[Items from a data source]
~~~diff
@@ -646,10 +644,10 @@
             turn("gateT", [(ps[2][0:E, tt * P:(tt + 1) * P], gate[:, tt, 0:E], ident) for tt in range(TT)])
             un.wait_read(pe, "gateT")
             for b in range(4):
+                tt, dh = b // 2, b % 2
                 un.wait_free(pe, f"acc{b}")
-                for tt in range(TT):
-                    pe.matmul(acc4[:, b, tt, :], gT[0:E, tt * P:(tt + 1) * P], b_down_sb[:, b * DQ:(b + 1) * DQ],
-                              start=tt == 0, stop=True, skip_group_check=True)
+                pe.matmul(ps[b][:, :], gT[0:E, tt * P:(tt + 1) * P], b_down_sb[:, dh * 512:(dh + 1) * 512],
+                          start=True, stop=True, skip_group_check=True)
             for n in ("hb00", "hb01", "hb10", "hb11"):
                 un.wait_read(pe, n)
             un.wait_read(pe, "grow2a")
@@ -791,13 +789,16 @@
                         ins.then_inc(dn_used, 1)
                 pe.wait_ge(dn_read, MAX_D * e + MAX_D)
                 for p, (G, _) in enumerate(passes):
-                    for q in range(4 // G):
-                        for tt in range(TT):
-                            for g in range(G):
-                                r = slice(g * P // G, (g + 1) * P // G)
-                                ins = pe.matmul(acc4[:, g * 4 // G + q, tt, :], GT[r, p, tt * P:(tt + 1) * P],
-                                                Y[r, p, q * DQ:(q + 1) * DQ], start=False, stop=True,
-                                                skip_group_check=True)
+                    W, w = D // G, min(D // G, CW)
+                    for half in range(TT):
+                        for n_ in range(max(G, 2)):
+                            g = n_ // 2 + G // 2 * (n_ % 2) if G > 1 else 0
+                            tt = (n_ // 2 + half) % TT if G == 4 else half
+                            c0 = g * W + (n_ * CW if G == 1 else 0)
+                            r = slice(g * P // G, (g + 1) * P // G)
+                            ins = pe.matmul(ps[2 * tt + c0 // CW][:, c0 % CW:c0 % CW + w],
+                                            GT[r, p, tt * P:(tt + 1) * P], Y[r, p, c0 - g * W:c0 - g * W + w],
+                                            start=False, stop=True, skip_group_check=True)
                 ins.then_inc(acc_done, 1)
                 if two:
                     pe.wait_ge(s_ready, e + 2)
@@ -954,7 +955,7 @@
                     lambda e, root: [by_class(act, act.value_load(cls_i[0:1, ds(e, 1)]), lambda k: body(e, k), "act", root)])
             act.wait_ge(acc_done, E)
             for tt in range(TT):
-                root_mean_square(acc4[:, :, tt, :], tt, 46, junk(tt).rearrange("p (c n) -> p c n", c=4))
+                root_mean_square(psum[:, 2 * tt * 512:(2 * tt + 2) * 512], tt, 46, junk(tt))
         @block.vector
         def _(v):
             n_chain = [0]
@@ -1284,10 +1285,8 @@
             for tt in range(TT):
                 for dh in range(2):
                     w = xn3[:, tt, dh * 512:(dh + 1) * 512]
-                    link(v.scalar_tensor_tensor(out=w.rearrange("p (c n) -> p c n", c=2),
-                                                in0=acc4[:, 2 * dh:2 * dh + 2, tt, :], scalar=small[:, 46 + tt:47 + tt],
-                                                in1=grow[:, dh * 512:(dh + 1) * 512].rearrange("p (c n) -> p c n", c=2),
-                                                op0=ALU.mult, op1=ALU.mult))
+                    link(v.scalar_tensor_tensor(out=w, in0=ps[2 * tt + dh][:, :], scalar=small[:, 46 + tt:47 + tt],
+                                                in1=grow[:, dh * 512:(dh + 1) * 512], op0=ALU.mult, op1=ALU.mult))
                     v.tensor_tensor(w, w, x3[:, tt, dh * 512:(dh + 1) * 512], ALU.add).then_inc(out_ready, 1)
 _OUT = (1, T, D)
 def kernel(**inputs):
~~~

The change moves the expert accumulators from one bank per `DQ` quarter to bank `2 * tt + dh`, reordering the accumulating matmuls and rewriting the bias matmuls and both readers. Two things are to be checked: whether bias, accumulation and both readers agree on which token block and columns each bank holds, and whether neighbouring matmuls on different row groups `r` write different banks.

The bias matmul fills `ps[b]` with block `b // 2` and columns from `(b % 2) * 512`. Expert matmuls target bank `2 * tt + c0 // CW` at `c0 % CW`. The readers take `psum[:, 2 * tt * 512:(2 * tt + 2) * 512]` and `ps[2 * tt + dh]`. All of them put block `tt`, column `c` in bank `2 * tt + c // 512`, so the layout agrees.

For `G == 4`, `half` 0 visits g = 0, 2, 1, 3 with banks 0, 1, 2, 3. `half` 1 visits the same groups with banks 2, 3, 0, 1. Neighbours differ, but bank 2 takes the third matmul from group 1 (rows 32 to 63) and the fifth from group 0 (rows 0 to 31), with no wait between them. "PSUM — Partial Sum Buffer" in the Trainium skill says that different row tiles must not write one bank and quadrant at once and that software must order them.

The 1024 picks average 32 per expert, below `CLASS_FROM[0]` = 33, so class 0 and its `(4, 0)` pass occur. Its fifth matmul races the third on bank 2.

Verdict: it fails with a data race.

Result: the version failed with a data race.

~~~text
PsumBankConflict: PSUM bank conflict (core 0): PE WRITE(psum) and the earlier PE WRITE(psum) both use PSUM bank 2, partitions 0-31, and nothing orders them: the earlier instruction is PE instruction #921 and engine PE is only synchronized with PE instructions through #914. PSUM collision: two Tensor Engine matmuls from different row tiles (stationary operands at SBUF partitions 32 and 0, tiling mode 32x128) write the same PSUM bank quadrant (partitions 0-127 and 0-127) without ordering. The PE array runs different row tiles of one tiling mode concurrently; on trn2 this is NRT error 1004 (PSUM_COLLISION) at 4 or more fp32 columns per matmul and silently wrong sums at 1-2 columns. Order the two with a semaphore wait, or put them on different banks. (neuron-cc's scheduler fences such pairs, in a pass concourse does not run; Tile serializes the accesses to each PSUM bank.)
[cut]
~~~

Brief —
Set down an exact copy of the entries above.

Task output —
~~~diff
@@ -646,10 +644,10 @@
             turn("gateT", [(ps[2][0:E, tt * P:(tt + 1) * P], gate[:, tt, 0:E], ident) for tt in range(TT)])
             un.wait_read(pe, "gateT")
             for b in range(4):
+                tt, dh = b // 2, b % 2
                 un.wait_free(pe, f"acc{b}")
-                for tt in range(TT):
-                    pe.matmul(acc4[:, b, tt, :], gT[0:E, tt * P:(tt + 1) * P], b_down_sb[:, b * DQ:(b + 1) * DQ],
-                              start=tt == 0, stop=True, skip_group_check=True)
+                pe.matmul(ps[b][:, :], gT[0:E, tt * P:(tt + 1) * P], b_down_sb[:, dh * 512:(dh + 1) * 512],
+                          start=True, stop=True, skip_group_check=True)
             for n in ("hb00", "hb01", "hb10", "hb11"):
                 un.wait_read(pe, n)
             un.wait_read(pe, "grow2a")
@@ -791,13 +789,16 @@
                         ins.then_inc(dn_used, 1)
                 pe.wait_ge(dn_read, MAX_D * e + MAX_D)
                 for p, (G, _) in enumerate(passes):
-                    for q in range(4 // G):
-                        for tt in range(TT):
-                            for g in range(G):
-                                r = slice(g * P // G, (g + 1) * P // G)
-                                ins = pe.matmul(acc4[:, g * 4 // G + q, tt, :], GT[r, p, tt * P:(tt + 1) * P],
-                                                Y[r, p, q * DQ:(q + 1) * DQ], start=False, stop=True,
-                                                skip_group_check=True)
+                    W, w = D // G, min(D // G, CW)
+                    for half in range(TT):
+                        for n_ in range(max(G, 2)):
+                            g = n_ // 2 + G // 2 * (n_ % 2) if G > 1 else 0
+                            tt = (n_ // 2 + half) % TT if G == 4 else half
+                            c0 = g * W + (n_ * CW if G == 1 else 0)
+                            r = slice(g * P // G, (g + 1) * P // G)
+                            ins = pe.matmul(ps[2 * tt + c0 // CW][:, c0 % CW:c0 % CW + w],
+                                            GT[r, p, tt * P:(tt + 1) * P], Y[r, p, c0 - g * W:c0 - g * W + w],
+                                            start=False, stop=True, skip_group_check=True)
                 ins.then_inc(acc_done, 1)
                 if two:
                     pe.wait_ge(s_ready, e + 2)
@@ -954,7 +955,7 @@
                     lambda e, root: [by_class(act, act.value_load(cls_i[0:1, ds(e, 1)]), lambda k: body(e, k), "act", root)])
             act.wait_ge(acc_done, E)
             for tt in range(TT):
-                root_mean_square(acc4[:, :, tt, :], tt, 46, junk(tt).rearrange("p (c n) -> p c n", c=4))
+                root_mean_square(psum[:, 2 * tt * 512:(2 * tt + 2) * 512], tt, 46, junk(tt))
         @block.vector
         def _(v):
             n_chain = [0]
@@ -1284,10 +1285,8 @@
             for tt in range(TT):
                 for dh in range(2):
                     w = xn3[:, tt, dh * 512:(dh + 1) * 512]
-                    link(v.scalar_tensor_tensor(out=w.rearrange("p (c n) -> p c n", c=2),
-                                                in0=acc4[:, 2 * dh:2 * dh + 2, tt, :], scalar=small[:, 46 + tt:47 + tt],
-                                                in1=grow[:, dh * 512:(dh + 1) * 512].rearrange("p (c n) -> p c n", c=2),
-                                                op0=ALU.mult, op1=ALU.mult))
+                    link(v.scalar_tensor_tensor(out=w, in0=ps[2 * tt + dh][:, :], scalar=small[:, 46 + tt:47 + tt],
+                                                in1=grow[:, dh * 512:(dh + 1) * 512], op0=ALU.mult, op1=ALU.mult))
                     v.tensor_tensor(w, w, x3[:, tt, dh * 512:(dh + 1) * 512], ALU.add).then_inc(out_ready, 1)
 _OUT = (1, T, D)
 def kernel(**inputs):
~~~

The change moves the expert accumulators from one bank per `DQ` quarter to bank `2 * tt + dh`, reordering the accumulating matmuls and rewriting the bias matmuls and both readers. Two things are to be checked: whether bias, accumulation and both readers agree on which token block and columns each bank holds, and whether neighbouring matmuls on different row groups `r` write different banks.

The bias matmul fills `ps[b]` with block `b // 2` and columns from `(b % 2) * 512`. Expert matmuls target bank `2 * tt + c0 // CW` at `c0 % CW`. The readers take `psum[:, 2 * tt * 512:(2 * tt + 2) * 512]` and `ps[2 * tt + dh]`. All of them put block `tt`, column `c` in bank `2 * tt + c // 512`, so the layout agrees.

For `G == 4`, `half` 0 visits g = 0, 2, 1, 3 with banks 0, 1, 2, 3. `half` 1 visits the same groups with banks 2, 3, 0, 1. Neighbours differ, but bank 2 takes the third matmul from group 1 (rows 32 to 63) and the fifth from group 0 (rows 0 to 31), with no wait between them. "PSUM — Partial Sum Buffer" in the Trainium skill says that different row tiles must not write one bank and quadrant at once and that software must order them.

The 1024 picks average 32 per expert, below `CLASS_FROM[0]` = 33, so class 0 and its `(4, 0)` pass occur. Its fifth matmul races the third on bank 2.

Verdict: it fails with a data race.

Result: the version failed with a data race.

~~~text
PsumBankConflict: PSUM bank conflict (core 0): PE WRITE(psum) and the earlier PE WRITE(psum) both use PSUM bank 2, partitions 0-31, and nothing orders them: the earlier instruction is PE instruction #921 and engine PE is only synchronized with PE instructions through #914. PSUM collision: two Tensor Engine matmuls from different row tiles (stationary operands at SBUF partitions 32 and 0, tiling mode 32x128) write the same PSUM bank quadrant (partitions 0-127 and 0-127) without ordering. The PE array runs different row tiles of one tiling mode concurrently; on trn2 this is NRT error 1004 (PSUM_COLLISION) at 4 or more fp32 columns per matmul and silently wrong sums at 1-2 columns. Order the two with a semaphore wait, or put them on different banks. (neuron-cc's scheduler fences such pairs, in a pass concourse does not run; Tile serializes the accesses to each PSUM bank.)
[cut]
~~~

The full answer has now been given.